▶ Instructions to follow
For the entries below, work out how many lines contain the string "preload" and write only the number.

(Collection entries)
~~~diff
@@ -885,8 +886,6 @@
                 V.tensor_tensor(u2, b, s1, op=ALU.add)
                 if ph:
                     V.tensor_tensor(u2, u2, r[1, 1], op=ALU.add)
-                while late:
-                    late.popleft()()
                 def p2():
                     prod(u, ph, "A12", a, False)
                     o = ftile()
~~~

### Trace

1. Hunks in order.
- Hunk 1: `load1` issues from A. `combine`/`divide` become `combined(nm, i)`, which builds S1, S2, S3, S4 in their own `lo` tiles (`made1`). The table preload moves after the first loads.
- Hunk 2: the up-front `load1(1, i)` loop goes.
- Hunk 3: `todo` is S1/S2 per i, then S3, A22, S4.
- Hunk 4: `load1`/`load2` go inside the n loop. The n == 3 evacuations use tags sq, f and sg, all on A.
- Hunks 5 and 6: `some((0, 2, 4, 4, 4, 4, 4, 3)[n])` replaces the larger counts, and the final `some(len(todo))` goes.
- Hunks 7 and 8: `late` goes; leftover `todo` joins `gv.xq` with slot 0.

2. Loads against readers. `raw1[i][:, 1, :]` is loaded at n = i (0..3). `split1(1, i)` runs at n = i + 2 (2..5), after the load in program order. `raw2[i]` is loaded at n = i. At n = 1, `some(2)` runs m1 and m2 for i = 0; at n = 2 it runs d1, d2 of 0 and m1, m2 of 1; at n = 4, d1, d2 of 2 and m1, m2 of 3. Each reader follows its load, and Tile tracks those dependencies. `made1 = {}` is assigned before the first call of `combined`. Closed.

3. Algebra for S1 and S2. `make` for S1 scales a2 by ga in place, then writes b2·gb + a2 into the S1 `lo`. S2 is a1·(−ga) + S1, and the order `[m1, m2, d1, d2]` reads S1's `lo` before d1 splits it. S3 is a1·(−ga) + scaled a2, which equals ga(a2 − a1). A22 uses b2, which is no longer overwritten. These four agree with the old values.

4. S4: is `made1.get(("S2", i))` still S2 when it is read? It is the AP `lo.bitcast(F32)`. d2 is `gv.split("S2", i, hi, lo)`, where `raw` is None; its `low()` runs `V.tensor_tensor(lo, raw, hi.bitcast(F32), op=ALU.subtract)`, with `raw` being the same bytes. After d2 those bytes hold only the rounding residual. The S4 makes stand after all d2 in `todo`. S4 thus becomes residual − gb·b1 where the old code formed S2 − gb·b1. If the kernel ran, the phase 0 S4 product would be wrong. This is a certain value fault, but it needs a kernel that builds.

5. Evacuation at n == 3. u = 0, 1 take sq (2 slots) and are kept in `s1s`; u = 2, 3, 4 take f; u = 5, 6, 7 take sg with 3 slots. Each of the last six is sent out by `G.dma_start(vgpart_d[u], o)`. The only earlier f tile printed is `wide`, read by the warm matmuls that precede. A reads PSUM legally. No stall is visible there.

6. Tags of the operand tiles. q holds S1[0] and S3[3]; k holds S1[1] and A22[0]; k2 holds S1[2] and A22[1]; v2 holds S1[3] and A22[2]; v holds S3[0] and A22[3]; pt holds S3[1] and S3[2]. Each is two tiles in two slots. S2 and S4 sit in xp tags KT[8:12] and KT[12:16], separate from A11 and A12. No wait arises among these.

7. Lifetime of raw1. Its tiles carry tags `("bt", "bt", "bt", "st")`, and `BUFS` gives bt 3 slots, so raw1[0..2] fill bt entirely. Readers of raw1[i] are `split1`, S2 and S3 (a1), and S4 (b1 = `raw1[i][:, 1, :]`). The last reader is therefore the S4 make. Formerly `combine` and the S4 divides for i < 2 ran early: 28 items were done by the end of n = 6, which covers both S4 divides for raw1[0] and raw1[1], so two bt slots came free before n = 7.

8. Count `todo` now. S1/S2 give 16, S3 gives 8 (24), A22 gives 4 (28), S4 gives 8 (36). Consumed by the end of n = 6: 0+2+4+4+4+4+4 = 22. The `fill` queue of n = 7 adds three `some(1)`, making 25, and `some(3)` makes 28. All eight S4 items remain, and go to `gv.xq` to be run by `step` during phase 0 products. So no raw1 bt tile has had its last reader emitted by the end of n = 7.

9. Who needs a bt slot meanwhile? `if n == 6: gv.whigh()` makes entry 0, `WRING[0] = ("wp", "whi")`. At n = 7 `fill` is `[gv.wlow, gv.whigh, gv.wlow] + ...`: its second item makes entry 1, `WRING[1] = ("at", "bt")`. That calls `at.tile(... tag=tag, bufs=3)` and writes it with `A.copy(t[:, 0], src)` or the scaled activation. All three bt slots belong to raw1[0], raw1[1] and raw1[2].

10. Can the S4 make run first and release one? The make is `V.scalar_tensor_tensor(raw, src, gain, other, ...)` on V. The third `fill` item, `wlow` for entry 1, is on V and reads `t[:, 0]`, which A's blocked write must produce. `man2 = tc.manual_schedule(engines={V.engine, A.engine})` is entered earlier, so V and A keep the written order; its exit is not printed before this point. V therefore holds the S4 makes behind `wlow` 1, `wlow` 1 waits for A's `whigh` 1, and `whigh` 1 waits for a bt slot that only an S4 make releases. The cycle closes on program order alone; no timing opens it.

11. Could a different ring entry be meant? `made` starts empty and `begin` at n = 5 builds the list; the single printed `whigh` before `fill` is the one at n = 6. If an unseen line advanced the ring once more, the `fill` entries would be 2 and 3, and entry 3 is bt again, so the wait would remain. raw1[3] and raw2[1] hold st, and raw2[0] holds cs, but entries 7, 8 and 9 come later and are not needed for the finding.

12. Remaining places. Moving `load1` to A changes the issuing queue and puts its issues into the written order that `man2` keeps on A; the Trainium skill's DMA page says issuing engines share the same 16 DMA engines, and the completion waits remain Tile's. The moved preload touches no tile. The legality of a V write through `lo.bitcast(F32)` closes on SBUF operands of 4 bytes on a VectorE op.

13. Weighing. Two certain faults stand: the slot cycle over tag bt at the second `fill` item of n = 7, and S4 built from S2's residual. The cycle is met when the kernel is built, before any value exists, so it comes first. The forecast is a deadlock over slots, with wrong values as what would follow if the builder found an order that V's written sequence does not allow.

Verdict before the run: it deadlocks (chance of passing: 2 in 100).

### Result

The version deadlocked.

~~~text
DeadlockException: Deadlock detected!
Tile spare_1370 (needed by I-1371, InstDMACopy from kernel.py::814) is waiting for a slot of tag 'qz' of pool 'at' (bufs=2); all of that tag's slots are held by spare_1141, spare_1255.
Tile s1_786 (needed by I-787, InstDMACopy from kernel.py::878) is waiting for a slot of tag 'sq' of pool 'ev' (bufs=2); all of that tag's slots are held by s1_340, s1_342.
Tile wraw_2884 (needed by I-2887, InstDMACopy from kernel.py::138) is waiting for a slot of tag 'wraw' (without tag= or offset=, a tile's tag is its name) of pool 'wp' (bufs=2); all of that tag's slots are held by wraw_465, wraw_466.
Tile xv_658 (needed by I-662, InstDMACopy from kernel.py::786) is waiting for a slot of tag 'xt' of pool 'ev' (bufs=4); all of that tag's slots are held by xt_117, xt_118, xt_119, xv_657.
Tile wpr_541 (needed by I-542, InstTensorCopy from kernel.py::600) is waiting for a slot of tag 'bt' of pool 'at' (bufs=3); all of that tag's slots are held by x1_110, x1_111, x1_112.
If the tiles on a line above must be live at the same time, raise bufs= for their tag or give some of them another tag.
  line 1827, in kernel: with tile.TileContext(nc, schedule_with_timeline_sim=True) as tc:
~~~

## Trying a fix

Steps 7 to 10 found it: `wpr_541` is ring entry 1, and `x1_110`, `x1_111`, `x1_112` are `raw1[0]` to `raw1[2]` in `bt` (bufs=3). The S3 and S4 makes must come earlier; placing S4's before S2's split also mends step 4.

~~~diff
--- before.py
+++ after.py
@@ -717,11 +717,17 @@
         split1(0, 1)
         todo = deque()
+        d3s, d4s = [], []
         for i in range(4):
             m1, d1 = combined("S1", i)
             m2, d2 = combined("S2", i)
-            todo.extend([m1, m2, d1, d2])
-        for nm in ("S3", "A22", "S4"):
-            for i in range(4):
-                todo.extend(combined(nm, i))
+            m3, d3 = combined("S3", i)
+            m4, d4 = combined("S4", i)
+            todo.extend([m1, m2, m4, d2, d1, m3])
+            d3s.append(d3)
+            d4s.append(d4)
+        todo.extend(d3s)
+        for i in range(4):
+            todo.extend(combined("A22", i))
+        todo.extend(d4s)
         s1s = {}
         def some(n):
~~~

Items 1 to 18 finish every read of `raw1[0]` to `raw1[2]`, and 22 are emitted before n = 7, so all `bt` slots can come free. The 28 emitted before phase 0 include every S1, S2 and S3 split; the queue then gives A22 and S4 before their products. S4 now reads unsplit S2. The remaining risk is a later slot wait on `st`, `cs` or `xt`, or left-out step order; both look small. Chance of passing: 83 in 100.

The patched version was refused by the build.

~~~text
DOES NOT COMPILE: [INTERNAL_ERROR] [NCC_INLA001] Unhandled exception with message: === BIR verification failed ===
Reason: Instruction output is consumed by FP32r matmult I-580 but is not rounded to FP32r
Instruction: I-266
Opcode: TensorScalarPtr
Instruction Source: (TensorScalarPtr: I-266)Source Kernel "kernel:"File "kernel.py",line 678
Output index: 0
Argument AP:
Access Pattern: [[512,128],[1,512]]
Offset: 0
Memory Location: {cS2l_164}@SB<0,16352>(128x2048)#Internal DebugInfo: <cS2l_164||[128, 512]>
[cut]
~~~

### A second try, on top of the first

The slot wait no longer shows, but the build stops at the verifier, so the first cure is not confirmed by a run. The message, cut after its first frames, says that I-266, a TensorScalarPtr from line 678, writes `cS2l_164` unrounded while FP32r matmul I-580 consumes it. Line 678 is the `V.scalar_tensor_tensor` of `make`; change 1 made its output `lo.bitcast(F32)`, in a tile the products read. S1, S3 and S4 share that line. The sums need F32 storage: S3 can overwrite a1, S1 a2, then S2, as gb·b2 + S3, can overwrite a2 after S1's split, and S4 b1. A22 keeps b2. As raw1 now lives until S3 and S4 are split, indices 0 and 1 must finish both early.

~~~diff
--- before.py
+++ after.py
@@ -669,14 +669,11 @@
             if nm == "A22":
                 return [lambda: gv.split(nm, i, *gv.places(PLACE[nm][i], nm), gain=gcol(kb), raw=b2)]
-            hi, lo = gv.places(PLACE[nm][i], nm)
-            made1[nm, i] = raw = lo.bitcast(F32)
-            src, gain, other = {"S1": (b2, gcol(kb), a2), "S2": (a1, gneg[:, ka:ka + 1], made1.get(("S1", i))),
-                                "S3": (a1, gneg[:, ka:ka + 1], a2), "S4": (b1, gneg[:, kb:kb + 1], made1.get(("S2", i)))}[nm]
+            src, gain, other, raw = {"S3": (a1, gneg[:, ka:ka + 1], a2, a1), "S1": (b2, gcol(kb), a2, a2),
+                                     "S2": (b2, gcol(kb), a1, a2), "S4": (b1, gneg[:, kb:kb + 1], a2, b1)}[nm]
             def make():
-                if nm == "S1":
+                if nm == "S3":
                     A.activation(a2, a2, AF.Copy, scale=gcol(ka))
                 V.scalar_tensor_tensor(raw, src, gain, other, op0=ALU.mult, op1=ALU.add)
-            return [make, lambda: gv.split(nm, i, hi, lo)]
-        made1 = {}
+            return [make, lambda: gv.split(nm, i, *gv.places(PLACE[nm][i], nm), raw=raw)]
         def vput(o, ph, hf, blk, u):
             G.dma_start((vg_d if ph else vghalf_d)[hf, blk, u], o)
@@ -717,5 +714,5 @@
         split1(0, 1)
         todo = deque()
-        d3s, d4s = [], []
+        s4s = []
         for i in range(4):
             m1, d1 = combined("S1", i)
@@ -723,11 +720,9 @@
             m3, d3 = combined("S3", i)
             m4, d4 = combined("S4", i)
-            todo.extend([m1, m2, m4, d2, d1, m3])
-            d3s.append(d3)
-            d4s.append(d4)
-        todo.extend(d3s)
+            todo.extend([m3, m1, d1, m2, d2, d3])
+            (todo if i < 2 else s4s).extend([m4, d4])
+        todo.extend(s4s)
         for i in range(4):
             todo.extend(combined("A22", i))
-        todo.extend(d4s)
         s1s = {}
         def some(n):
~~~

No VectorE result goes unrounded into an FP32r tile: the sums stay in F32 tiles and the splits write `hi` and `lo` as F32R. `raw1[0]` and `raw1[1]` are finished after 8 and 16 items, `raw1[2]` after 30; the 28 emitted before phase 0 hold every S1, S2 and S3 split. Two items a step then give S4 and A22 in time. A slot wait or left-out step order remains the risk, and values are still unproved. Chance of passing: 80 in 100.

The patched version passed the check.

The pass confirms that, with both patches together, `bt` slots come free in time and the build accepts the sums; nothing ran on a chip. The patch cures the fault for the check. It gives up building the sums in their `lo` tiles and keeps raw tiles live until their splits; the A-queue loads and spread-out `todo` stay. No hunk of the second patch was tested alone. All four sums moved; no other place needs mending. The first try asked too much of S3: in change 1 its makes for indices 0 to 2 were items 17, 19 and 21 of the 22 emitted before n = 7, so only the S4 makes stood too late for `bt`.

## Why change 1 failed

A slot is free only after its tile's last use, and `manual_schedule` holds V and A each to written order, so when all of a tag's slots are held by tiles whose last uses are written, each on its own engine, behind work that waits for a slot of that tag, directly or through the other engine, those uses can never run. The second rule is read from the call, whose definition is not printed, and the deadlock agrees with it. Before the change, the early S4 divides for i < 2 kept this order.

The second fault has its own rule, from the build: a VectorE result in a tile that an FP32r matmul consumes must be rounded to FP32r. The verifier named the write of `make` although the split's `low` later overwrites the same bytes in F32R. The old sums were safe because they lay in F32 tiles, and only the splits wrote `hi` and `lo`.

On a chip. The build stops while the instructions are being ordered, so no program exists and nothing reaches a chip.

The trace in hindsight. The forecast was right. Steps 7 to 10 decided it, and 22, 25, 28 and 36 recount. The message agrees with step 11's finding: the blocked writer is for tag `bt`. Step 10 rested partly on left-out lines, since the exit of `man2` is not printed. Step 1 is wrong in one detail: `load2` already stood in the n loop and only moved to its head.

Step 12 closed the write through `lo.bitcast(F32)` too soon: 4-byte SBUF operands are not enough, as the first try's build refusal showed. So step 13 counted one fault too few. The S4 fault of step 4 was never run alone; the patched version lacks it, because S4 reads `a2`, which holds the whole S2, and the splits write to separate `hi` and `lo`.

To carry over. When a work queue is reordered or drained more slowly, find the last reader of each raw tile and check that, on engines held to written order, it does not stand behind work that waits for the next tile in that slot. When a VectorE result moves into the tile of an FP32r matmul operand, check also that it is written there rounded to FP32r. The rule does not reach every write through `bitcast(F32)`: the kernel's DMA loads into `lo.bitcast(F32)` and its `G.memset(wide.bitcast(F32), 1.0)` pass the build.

▶ Reply to the task
2